● What is expected
Return every line from the records below that has the word "becomes".

*-*-*

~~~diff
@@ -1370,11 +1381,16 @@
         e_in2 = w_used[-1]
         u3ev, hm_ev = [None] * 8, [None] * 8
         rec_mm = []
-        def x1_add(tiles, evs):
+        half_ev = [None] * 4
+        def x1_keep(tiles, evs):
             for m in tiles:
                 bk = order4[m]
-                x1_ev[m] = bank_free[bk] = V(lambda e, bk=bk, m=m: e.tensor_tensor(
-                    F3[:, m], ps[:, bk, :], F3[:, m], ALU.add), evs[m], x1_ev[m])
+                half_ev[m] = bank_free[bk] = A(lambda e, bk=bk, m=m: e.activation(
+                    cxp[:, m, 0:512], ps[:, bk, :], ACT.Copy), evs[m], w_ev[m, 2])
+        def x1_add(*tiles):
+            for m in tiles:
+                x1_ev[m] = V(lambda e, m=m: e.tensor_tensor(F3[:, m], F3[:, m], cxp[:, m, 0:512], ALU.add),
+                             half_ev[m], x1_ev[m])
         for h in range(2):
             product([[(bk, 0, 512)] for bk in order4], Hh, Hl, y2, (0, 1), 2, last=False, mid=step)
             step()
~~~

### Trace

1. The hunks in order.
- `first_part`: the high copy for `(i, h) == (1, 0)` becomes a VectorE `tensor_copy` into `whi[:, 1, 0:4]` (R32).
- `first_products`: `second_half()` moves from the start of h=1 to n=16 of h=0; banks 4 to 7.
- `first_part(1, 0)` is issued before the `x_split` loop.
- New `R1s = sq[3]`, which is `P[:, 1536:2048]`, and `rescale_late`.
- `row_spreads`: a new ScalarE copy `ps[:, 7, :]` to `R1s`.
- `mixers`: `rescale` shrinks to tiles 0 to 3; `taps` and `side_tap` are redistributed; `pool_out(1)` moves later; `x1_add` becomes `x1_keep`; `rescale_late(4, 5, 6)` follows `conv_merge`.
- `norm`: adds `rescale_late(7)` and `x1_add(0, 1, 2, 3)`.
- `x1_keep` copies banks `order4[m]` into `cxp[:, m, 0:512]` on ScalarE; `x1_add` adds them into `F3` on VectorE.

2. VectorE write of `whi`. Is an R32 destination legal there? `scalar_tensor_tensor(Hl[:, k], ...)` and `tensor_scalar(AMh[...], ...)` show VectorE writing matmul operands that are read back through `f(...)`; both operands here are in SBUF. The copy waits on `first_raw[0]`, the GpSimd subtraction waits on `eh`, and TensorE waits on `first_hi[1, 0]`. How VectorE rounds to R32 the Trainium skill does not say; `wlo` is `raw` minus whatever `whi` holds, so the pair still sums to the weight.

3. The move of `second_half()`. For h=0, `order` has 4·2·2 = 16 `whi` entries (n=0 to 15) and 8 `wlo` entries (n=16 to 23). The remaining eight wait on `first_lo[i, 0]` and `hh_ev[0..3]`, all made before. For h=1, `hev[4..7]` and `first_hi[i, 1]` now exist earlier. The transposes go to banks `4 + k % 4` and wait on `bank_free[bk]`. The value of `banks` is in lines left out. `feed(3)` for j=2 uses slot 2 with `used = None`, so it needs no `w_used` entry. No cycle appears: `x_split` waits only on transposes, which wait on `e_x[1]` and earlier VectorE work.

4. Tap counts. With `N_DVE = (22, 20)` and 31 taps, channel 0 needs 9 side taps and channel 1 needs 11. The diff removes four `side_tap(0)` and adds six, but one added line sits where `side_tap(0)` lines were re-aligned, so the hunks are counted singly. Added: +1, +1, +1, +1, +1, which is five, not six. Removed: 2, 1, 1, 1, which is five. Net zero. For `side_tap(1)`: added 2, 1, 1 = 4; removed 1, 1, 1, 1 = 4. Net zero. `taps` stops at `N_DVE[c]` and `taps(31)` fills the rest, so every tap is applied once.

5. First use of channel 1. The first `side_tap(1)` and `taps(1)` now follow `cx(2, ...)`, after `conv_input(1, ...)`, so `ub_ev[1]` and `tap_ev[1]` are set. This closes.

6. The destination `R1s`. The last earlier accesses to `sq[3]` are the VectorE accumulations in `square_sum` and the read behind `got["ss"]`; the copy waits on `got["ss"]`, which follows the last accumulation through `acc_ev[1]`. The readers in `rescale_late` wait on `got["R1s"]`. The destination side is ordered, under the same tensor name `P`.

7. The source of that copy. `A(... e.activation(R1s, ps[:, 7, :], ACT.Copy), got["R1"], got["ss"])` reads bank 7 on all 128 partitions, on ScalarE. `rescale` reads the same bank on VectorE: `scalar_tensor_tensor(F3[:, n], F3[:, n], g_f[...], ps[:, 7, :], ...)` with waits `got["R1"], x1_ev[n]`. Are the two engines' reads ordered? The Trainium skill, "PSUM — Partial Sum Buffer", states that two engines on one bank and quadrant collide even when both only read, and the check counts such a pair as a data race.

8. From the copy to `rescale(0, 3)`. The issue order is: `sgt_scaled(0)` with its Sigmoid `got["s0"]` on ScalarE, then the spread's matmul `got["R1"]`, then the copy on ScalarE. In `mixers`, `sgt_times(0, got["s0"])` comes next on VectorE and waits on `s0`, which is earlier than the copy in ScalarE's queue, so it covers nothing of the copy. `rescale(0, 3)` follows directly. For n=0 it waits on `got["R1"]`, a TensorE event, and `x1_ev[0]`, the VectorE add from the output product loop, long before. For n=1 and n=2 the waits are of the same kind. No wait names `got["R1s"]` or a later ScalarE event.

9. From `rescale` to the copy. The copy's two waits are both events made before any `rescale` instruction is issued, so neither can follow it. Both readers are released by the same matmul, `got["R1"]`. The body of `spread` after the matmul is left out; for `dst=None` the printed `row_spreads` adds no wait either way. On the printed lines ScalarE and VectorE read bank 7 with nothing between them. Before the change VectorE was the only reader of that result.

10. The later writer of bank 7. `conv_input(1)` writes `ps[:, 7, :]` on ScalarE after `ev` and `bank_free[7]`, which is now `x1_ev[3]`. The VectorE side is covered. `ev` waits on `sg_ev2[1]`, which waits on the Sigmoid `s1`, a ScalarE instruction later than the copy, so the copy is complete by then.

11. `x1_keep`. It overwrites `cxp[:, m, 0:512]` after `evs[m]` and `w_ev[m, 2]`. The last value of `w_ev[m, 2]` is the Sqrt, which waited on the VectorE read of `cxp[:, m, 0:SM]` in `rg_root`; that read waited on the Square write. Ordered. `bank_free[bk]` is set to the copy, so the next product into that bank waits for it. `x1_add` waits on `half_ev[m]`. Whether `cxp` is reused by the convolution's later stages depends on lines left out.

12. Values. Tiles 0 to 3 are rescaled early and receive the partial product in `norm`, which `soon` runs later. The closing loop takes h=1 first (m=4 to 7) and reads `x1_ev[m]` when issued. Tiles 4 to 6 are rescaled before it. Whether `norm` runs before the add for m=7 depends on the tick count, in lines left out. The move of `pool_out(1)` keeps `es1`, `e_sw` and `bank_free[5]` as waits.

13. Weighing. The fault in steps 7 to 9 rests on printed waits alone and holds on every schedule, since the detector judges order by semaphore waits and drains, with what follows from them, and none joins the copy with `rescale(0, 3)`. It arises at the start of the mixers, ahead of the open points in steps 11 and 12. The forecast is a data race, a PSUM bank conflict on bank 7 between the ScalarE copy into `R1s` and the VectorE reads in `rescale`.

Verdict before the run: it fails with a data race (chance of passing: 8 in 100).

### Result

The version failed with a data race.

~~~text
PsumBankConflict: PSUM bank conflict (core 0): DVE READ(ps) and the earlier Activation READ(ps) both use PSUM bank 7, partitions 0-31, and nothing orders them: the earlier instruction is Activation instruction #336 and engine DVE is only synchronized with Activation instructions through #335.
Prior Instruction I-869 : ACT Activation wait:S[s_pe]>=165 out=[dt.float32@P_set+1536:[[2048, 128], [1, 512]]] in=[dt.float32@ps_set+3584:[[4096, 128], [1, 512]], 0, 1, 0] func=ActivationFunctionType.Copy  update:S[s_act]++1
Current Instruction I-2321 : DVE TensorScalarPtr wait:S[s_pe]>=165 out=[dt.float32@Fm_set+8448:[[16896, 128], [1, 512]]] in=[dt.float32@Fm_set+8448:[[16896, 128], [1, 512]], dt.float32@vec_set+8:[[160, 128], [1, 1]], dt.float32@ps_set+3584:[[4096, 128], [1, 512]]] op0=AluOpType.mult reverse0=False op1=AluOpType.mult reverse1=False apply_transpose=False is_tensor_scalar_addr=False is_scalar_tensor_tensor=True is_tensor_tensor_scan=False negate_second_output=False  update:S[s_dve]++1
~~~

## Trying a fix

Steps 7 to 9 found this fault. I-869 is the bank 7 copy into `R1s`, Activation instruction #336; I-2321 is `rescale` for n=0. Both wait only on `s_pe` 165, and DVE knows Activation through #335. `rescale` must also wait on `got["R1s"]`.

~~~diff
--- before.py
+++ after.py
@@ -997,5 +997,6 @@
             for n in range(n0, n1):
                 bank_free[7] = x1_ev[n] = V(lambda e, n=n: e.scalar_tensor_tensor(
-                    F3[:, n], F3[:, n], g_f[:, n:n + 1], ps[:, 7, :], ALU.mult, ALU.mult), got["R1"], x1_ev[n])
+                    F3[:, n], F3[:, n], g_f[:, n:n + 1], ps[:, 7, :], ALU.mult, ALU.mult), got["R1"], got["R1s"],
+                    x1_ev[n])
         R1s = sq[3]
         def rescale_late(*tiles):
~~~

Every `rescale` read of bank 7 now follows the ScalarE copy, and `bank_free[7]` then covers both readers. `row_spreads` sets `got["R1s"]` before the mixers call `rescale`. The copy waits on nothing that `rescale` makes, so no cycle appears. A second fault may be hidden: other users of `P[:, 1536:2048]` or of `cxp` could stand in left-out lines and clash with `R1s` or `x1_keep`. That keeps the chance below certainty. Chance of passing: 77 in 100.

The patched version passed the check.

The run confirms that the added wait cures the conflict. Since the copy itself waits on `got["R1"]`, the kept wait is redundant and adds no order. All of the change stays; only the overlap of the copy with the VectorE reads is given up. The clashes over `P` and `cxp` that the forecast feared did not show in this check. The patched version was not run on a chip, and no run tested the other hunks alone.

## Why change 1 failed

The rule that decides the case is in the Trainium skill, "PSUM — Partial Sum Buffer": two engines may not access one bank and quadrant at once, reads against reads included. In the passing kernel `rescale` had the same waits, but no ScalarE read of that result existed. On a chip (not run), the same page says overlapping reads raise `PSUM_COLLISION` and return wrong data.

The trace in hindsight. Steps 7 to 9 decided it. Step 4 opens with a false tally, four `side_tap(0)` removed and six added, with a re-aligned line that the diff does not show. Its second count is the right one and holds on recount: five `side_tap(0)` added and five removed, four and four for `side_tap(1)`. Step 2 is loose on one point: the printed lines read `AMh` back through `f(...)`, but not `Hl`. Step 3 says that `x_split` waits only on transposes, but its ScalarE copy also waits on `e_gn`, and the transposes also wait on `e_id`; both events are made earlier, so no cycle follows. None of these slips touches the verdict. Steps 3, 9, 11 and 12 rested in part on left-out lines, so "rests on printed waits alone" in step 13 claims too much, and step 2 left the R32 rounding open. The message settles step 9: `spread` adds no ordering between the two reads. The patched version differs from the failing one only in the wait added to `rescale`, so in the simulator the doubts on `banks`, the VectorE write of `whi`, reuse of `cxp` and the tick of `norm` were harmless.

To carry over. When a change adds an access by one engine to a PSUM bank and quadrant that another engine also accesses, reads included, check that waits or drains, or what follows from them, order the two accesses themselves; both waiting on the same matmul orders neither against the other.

*-*-*

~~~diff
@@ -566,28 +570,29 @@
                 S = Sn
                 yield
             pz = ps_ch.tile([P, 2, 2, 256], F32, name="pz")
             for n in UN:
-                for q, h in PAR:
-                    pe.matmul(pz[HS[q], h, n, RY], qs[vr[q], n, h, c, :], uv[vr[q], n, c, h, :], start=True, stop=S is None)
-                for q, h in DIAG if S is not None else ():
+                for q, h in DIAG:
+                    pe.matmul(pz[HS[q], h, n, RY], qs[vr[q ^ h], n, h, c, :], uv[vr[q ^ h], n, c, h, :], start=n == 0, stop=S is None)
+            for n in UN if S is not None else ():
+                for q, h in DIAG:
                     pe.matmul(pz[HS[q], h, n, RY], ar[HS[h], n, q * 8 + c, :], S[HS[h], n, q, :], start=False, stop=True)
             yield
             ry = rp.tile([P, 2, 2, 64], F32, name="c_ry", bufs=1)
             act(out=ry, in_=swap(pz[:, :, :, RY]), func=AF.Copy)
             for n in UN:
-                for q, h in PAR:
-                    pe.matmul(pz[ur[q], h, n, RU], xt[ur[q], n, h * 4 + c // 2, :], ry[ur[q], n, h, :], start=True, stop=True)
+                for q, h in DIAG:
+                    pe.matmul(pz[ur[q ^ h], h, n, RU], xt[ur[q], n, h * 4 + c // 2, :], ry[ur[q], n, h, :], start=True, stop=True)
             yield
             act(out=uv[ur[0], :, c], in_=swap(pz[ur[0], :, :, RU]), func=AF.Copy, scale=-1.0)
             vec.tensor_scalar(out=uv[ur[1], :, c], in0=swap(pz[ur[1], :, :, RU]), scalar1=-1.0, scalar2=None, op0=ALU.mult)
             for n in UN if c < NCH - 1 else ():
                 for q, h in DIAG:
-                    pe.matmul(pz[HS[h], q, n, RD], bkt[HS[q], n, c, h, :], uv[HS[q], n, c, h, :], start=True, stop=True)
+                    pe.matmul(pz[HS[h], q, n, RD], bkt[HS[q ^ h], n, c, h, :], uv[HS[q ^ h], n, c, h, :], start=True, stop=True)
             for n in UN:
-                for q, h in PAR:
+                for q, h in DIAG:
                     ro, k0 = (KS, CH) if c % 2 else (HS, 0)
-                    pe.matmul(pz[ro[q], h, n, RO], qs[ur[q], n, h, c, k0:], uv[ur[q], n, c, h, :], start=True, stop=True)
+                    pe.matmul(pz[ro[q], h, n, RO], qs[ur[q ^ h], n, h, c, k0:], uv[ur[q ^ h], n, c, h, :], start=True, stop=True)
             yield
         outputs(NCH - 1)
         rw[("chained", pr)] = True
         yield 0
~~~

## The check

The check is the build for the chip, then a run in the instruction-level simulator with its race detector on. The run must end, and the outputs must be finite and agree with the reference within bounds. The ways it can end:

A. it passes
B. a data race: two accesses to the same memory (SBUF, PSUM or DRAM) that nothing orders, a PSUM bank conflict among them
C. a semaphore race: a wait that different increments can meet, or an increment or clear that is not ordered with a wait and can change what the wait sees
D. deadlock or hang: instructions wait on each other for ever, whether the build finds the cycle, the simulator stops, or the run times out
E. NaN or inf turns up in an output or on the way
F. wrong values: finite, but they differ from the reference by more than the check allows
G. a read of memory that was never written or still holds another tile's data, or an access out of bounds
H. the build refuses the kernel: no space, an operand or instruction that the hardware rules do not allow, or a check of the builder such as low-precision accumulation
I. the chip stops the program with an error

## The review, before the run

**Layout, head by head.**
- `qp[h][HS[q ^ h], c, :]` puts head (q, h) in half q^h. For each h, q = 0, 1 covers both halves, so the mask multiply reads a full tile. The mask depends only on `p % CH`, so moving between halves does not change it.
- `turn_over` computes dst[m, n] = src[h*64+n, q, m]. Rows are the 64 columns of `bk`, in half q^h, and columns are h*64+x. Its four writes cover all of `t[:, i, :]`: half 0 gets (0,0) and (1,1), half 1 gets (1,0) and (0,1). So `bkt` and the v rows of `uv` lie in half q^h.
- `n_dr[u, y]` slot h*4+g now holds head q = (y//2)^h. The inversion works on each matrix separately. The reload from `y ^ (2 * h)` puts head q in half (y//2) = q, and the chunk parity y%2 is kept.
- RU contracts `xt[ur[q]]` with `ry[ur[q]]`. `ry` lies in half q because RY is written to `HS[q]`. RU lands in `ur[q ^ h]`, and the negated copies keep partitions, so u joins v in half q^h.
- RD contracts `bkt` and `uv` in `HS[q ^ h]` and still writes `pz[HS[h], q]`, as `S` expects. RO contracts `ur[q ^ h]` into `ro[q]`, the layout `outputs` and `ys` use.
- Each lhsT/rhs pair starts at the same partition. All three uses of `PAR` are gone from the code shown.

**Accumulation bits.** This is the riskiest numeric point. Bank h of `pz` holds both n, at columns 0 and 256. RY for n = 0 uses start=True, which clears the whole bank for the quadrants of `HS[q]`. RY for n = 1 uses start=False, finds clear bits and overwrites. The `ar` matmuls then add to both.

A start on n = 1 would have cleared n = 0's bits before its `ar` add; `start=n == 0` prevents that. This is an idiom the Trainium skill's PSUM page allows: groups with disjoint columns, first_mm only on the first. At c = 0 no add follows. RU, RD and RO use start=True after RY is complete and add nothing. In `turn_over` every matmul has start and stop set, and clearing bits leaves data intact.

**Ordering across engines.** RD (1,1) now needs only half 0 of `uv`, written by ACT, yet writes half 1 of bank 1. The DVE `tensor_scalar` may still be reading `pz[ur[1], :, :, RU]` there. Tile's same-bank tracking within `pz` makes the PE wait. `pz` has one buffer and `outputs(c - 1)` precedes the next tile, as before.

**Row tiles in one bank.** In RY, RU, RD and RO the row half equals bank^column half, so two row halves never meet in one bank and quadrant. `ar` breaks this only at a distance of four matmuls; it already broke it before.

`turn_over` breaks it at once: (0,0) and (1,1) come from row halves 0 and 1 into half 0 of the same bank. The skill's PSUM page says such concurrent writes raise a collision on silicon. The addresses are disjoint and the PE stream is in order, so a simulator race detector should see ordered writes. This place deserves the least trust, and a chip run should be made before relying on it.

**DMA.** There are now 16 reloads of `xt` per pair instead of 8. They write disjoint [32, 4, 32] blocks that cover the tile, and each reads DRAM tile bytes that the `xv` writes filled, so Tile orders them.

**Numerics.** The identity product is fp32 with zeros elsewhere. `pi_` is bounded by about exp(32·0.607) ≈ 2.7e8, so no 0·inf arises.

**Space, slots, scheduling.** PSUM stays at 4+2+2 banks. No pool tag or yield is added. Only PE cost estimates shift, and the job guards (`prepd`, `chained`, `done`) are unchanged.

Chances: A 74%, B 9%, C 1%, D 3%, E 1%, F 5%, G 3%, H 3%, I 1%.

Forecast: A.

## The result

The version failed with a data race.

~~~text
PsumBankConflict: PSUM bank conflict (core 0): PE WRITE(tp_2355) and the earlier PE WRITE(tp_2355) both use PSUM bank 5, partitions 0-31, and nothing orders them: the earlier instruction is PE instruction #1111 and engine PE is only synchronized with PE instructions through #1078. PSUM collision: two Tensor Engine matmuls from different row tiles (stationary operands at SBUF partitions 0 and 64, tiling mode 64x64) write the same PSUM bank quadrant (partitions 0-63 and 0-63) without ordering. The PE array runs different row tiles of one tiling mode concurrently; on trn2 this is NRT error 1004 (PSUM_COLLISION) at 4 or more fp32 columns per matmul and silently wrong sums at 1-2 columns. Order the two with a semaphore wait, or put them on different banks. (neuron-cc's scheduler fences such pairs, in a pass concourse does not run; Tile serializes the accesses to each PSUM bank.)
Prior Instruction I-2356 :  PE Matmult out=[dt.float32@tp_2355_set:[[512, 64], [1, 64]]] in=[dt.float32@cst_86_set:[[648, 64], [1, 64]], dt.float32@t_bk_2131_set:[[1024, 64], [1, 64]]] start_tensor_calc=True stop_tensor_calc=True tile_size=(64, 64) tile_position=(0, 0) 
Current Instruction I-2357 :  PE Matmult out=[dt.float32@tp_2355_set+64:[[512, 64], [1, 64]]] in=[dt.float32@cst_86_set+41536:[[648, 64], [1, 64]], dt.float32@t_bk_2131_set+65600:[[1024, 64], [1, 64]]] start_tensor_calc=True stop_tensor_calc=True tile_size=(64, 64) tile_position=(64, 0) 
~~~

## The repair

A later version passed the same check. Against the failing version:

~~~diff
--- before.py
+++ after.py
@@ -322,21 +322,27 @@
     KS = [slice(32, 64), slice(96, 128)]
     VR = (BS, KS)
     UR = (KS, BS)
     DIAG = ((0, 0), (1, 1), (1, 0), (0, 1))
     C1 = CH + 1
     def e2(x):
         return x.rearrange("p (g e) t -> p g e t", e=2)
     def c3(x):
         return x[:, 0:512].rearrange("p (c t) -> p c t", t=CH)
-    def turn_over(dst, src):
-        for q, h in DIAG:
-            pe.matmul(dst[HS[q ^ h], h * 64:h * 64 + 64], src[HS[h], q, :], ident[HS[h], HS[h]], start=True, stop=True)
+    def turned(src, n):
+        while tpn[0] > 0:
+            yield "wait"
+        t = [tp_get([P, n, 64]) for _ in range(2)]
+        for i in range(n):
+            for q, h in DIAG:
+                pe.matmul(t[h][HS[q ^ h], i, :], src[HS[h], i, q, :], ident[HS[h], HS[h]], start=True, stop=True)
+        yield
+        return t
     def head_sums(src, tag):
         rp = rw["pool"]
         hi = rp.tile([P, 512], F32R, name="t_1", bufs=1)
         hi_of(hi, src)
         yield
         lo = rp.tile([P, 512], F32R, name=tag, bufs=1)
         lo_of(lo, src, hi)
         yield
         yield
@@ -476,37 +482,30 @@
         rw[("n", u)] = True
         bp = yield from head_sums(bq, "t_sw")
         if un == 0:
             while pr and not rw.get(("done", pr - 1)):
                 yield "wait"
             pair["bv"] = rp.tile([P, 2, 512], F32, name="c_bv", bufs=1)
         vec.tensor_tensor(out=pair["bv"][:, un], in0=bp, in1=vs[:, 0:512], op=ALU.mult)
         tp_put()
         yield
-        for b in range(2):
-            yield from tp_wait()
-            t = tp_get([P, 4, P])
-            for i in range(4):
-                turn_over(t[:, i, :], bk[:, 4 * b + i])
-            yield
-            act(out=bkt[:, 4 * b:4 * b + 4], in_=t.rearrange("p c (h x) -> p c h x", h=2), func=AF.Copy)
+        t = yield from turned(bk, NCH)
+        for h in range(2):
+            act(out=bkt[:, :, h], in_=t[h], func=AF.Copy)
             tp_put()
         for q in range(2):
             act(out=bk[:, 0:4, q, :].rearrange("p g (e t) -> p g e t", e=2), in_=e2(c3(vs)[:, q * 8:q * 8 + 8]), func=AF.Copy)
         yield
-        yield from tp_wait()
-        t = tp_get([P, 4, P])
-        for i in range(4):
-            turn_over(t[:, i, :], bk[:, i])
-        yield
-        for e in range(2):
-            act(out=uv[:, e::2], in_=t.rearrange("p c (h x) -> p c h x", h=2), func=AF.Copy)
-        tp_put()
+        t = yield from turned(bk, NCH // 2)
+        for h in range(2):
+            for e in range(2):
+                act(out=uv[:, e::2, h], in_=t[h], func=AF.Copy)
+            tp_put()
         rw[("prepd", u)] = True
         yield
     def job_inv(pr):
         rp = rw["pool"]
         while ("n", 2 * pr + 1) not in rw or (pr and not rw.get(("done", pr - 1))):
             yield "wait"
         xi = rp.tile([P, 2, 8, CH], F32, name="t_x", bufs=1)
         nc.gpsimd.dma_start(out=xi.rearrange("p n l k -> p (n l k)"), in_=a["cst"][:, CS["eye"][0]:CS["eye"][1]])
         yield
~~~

*-*-*

● Written response
- `first_part`: the high copy for `(i, h) == (1, 0)` becomes a VectorE `tensor_copy` into `whi[:, 1, 0:4]` (R32).
- `mixers`: `rescale` shrinks to tiles 0 to 3; `taps` and `side_tap` are redistributed; `pool_out(1)` moves later; `x1_add` becomes `x1_keep`; `rescale_late(4, 5, 6)` follows `conv_merge`.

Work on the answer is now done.